Output exactly, with nothing added, the entries from the first line through the line with "idle = False".

━━━━━ EXTRACTED RECORDS

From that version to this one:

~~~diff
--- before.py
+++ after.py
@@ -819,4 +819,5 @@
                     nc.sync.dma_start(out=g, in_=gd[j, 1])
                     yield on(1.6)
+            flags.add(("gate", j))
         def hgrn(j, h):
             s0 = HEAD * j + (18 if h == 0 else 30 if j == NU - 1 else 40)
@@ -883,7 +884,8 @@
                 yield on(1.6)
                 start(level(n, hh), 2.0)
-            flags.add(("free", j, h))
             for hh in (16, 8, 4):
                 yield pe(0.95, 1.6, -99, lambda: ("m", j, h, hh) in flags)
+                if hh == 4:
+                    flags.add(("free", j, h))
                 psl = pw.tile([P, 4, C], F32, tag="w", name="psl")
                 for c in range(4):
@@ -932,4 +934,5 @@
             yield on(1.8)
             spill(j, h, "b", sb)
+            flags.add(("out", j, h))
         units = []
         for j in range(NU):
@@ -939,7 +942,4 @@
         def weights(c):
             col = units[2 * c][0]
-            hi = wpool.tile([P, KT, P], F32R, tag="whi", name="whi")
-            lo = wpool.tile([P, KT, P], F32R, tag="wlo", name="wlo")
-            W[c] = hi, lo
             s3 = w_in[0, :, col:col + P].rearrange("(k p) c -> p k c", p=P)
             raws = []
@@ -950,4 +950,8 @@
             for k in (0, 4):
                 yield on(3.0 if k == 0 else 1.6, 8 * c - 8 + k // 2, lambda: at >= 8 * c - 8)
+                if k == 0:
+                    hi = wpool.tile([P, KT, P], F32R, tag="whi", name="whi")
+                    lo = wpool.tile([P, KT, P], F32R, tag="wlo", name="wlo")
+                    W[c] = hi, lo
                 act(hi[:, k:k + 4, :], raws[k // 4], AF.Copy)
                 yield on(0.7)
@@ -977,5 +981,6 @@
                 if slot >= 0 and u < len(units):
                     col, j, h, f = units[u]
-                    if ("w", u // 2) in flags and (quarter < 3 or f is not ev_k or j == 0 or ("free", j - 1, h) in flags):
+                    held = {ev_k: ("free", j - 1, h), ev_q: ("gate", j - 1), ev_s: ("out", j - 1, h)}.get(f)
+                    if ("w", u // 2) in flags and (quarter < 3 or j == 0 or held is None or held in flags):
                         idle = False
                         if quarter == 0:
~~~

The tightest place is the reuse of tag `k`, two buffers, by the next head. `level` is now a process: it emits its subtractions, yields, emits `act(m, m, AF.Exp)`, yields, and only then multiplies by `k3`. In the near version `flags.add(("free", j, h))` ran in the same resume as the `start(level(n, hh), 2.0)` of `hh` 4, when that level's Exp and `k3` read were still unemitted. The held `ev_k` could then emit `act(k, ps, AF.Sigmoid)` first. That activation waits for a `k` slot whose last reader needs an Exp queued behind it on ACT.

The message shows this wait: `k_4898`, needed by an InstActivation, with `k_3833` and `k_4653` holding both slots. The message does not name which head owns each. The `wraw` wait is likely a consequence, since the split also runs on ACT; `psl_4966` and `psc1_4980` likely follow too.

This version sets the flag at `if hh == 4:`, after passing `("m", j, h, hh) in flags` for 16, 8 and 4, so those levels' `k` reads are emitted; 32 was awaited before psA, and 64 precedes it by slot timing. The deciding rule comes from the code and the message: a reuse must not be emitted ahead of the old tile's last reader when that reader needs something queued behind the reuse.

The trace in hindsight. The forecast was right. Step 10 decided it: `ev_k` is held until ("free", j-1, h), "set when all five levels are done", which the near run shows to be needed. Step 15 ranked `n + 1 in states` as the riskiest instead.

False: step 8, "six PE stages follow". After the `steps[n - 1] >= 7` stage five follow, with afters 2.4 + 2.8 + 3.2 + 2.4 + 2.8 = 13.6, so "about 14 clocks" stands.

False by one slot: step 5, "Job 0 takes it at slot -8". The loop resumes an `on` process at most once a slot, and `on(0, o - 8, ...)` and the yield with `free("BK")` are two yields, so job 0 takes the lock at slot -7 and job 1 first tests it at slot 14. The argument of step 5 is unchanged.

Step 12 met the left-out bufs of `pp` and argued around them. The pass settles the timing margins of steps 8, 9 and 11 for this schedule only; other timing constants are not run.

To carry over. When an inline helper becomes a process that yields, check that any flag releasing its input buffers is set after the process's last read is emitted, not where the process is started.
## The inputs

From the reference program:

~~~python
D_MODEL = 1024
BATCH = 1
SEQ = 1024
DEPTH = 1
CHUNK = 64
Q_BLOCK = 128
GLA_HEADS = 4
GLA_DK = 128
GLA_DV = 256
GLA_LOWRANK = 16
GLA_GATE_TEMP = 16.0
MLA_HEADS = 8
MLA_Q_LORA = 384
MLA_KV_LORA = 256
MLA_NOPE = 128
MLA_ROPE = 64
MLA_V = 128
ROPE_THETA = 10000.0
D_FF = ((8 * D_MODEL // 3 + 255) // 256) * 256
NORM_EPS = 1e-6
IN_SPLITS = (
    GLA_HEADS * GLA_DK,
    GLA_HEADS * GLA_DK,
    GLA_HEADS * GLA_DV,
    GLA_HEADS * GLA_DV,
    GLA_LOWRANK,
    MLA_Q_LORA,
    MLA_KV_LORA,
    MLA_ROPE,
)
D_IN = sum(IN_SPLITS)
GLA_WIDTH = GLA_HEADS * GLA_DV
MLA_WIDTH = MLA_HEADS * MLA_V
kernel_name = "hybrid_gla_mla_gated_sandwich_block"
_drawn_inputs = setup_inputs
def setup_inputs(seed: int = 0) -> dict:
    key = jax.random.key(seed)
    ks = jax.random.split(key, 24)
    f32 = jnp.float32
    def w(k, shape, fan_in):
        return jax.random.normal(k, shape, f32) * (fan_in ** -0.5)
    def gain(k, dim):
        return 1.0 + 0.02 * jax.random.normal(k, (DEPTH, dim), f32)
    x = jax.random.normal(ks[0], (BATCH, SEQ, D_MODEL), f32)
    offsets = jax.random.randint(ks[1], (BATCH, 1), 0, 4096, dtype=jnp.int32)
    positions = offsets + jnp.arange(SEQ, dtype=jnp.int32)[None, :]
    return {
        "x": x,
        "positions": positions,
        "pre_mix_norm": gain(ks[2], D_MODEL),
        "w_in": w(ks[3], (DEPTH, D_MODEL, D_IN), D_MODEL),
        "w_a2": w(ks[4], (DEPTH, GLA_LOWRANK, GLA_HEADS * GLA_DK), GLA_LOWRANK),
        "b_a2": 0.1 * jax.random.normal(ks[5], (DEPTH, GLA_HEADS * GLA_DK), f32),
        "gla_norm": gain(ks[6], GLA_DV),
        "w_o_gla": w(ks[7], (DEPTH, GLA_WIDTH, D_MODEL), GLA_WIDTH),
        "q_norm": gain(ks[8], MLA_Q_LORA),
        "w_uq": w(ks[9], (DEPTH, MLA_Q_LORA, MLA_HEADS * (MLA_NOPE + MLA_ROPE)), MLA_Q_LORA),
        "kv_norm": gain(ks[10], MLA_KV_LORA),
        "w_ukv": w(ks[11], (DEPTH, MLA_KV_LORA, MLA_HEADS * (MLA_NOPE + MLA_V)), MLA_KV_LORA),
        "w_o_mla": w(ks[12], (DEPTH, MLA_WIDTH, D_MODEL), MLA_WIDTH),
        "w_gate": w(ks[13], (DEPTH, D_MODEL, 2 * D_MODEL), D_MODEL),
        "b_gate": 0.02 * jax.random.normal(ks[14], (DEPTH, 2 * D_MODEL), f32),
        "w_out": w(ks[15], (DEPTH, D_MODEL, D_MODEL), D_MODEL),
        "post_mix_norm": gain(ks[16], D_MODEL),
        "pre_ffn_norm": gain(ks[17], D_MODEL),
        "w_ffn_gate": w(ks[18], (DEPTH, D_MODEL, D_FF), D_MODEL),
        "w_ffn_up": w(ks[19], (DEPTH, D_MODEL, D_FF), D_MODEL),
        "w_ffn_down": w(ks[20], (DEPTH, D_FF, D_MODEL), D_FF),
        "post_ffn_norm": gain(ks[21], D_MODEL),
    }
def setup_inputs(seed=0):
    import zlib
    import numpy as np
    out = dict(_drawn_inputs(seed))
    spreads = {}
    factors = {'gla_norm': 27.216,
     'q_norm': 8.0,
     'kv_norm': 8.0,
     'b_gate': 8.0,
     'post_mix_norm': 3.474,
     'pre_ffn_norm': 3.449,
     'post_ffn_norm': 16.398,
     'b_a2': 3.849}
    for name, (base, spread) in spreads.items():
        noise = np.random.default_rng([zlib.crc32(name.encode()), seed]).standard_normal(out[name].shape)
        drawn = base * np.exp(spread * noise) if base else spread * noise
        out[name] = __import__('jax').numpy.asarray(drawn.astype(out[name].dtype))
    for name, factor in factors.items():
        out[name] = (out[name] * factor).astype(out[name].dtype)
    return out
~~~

━━━━━━━━━━

[ANSWER SECTION]
From that version to this one:

~~~diff
--- before.py
+++ after.py
@@ -819,4 +819,5 @@
                     nc.sync.dma_start(out=g, in_=gd[j, 1])
                     yield on(1.6)
+            flags.add(("gate", j))
         def hgrn(j, h):
             s0 = HEAD * j + (18 if h == 0 else 30 if j == NU - 1 else 40)
@@ -883,7 +884,8 @@
                 yield on(1.6)
                 start(level(n, hh), 2.0)
-            flags.add(("free", j, h))
             for hh in (16, 8, 4):
                 yield pe(0.95, 1.6, -99, lambda: ("m", j, h, hh) in flags)
+                if hh == 4:
+                    flags.add(("free", j, h))
                 psl = pw.tile([P, 4, C], F32, tag="w", name="psl")
                 for c in range(4):
@@ -932,4 +934,5 @@
             yield on(1.8)
             spill(j, h, "b", sb)
+            flags.add(("out", j, h))
         units = []
         for j in range(NU):
@@ -939,7 +942,4 @@
         def weights(c):
             col = units[2 * c][0]
-            hi = wpool.tile([P, KT, P], F32R, tag="whi", name="whi")
-            lo = wpool.tile([P, KT, P], F32R, tag="wlo", name="wlo")
-            W[c] = hi, lo
             s3 = w_in[0, :, col:col + P].rearrange("(k p) c -> p k c", p=P)
             raws = []
@@ -950,4 +950,8 @@
             for k in (0, 4):
                 yield on(3.0 if k == 0 else 1.6, 8 * c - 8 + k // 2, lambda: at >= 8 * c - 8)
+                if k == 0:
+                    hi = wpool.tile([P, KT, P], F32R, tag="whi", name="whi")
+                    lo = wpool.tile([P, KT, P], F32R, tag="wlo", name="wlo")
+                    W[c] = hi, lo
                 act(hi[:, k:k + 4, :], raws[k // 4], AF.Copy)
                 yield on(0.7)
@@ -977,5 +981,6 @@
                 if slot >= 0 and u < len(units):
                     col, j, h, f = units[u]
-                    if ("w", u // 2) in flags and (quarter < 3 or f is not ev_k or j == 0 or ("free", j - 1, h) in flags):
+                    held = {ev_k: ("free", j - 1, h), ev_q: ("gate", j - 1), ev_s: ("out", j - 1, h)}.get(f)
+                    if ("w", u // 2) in flags and (quarter < 3 or j == 0 or held is None or held in flags):
                         idle = False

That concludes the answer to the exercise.